The task. Restate word for word the lines of the records below, starting at the line that contains "The account below" and ending at the line that contains "- the wait of", with both of those lines included and nothing else.

•••••

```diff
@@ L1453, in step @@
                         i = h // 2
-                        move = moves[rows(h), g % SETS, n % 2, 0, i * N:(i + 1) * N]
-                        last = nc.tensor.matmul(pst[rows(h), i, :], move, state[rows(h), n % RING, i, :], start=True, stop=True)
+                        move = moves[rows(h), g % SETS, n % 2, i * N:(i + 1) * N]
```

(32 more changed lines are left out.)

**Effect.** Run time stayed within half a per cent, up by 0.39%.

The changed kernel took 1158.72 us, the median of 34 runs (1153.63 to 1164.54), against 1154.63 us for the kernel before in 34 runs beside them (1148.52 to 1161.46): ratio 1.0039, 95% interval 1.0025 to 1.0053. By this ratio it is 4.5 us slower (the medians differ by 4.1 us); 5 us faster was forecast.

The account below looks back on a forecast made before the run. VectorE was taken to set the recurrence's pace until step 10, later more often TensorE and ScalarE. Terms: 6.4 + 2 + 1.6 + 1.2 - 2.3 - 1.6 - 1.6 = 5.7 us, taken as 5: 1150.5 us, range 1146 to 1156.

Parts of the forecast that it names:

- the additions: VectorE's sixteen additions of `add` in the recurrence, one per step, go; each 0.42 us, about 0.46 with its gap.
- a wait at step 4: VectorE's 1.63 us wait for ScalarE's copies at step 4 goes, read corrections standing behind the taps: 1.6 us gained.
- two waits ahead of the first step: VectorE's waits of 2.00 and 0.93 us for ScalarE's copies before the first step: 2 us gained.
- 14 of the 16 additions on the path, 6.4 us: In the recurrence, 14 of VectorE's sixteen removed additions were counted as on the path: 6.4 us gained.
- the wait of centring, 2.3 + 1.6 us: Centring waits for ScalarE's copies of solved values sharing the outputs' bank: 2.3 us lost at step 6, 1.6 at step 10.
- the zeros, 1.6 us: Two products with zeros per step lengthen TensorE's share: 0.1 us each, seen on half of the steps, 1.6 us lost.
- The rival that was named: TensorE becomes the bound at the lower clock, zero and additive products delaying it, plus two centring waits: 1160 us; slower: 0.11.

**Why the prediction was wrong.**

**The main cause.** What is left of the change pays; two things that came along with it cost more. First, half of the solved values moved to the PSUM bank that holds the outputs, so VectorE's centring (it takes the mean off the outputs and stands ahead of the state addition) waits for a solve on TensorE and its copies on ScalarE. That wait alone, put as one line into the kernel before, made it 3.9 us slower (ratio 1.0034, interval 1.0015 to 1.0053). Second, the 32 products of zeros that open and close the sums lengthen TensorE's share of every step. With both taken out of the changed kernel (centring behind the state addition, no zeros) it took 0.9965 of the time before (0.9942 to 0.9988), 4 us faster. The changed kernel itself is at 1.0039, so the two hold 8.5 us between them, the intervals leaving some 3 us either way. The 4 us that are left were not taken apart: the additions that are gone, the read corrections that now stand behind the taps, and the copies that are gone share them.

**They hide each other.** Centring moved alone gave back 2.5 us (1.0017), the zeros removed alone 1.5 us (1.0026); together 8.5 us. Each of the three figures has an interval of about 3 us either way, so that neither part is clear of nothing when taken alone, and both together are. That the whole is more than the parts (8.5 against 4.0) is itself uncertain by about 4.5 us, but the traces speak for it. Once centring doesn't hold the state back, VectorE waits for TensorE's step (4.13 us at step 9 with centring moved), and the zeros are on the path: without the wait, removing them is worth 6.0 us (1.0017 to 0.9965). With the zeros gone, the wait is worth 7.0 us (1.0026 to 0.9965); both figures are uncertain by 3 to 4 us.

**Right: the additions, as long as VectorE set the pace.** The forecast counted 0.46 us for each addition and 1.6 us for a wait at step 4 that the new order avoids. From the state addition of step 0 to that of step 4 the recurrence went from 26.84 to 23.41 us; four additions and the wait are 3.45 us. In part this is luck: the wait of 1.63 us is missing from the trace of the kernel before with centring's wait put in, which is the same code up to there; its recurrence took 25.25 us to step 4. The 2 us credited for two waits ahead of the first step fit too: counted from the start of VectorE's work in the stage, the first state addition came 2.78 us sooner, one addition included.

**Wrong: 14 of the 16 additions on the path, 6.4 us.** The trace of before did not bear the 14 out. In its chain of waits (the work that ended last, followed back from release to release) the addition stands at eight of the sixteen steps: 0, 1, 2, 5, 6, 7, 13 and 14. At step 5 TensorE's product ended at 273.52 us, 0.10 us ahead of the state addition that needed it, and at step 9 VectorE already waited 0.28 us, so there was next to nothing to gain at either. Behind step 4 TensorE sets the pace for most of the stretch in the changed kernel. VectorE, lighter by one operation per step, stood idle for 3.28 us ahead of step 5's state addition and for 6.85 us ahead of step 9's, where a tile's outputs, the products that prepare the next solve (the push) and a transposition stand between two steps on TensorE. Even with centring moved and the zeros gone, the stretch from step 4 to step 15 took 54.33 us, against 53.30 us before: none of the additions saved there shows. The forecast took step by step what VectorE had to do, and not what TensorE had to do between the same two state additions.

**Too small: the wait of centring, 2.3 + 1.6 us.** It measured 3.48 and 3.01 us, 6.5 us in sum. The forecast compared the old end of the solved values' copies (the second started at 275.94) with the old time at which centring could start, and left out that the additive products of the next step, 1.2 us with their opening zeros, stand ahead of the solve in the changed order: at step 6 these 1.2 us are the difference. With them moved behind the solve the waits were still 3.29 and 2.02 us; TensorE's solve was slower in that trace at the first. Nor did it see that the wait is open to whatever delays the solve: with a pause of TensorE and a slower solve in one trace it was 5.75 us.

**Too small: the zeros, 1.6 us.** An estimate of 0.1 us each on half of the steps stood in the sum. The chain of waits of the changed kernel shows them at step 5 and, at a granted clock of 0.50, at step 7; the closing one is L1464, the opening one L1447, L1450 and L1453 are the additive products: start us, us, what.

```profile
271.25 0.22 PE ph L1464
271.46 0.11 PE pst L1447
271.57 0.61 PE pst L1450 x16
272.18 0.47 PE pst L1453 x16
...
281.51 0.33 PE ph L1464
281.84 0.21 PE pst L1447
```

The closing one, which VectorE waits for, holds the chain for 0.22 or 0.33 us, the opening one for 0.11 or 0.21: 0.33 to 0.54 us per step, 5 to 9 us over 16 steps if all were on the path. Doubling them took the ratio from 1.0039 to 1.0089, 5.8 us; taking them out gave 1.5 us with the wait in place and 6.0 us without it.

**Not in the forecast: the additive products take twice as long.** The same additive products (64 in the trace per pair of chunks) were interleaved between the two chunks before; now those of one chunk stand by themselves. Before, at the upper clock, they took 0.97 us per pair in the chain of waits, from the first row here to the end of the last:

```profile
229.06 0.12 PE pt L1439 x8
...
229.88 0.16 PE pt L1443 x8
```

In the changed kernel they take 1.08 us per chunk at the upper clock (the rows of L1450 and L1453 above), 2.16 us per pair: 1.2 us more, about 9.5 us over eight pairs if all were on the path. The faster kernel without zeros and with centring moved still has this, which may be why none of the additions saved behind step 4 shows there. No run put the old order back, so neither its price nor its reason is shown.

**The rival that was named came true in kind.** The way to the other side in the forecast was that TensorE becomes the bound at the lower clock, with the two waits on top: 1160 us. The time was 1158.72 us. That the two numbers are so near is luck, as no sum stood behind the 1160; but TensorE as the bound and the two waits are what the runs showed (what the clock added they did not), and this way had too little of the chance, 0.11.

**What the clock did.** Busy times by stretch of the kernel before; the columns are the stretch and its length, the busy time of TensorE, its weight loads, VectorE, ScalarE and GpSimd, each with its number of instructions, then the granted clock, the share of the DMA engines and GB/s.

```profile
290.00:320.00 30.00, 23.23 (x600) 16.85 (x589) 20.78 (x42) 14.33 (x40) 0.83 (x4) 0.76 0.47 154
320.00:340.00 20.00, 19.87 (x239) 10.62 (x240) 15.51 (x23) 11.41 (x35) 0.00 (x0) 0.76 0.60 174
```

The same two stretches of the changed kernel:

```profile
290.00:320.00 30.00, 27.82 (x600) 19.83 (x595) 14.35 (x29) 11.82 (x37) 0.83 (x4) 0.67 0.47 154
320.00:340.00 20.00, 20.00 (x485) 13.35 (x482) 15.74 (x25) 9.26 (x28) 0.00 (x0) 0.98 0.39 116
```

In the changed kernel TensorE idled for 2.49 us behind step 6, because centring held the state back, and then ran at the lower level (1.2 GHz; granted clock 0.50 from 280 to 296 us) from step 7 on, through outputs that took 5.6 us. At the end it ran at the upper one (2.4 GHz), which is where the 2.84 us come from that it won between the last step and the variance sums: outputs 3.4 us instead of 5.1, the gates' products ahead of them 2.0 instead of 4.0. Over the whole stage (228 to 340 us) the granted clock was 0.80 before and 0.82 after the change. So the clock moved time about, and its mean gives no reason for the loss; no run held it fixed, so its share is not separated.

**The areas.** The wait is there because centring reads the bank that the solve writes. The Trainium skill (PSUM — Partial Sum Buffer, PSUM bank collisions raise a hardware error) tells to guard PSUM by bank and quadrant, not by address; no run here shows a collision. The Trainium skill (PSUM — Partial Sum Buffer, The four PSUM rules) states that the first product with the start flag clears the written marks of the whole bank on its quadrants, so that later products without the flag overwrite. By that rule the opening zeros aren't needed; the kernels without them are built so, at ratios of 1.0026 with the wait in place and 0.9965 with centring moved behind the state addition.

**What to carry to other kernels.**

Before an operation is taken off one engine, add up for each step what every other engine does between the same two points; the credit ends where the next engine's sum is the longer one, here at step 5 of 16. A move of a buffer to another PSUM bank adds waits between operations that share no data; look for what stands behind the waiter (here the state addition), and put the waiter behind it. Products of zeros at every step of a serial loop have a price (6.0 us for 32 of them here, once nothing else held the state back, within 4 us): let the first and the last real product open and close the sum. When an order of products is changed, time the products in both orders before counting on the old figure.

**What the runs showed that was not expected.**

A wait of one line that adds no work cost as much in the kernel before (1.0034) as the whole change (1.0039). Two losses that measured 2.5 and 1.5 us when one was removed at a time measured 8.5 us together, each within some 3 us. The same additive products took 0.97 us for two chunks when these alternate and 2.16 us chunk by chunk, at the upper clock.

•••••

Exercise output.
The account below looks back on a forecast made before the run. VectorE was taken to set the recurrence's pace until step 10, later more often TensorE and ScalarE. Terms: 6.4 + 2 + 1.6 + 1.2 - 2.3 - 1.6 - 1.6 = 5.7 us, taken as 5: 1150.5 us, range 1146 to 1156.

Parts of the forecast that it names:

- the additions: VectorE's sixteen additions of `add` in the recurrence, one per step, go; each 0.42 us, about 0.46 with its gap.
- a wait at step 4: VectorE's 1.63 us wait for ScalarE's copies at step 4 goes, read corrections standing behind the taps: 1.6 us gained.
- two waits ahead of the first step: VectorE's waits of 2.00 and 0.93 us for ScalarE's copies before the first step: 2 us gained.
- 14 of the 16 additions on the path, 6.4 us: In the recurrence, 14 of VectorE's sixteen removed additions were counted as on the path: 6.4 us gained.
- the wait of centring, 2.3 + 1.6 us: Centring waits for ScalarE's copies of solved values sharing the outputs' bank: 2.3 us lost at step 6, 1.6 at step 10.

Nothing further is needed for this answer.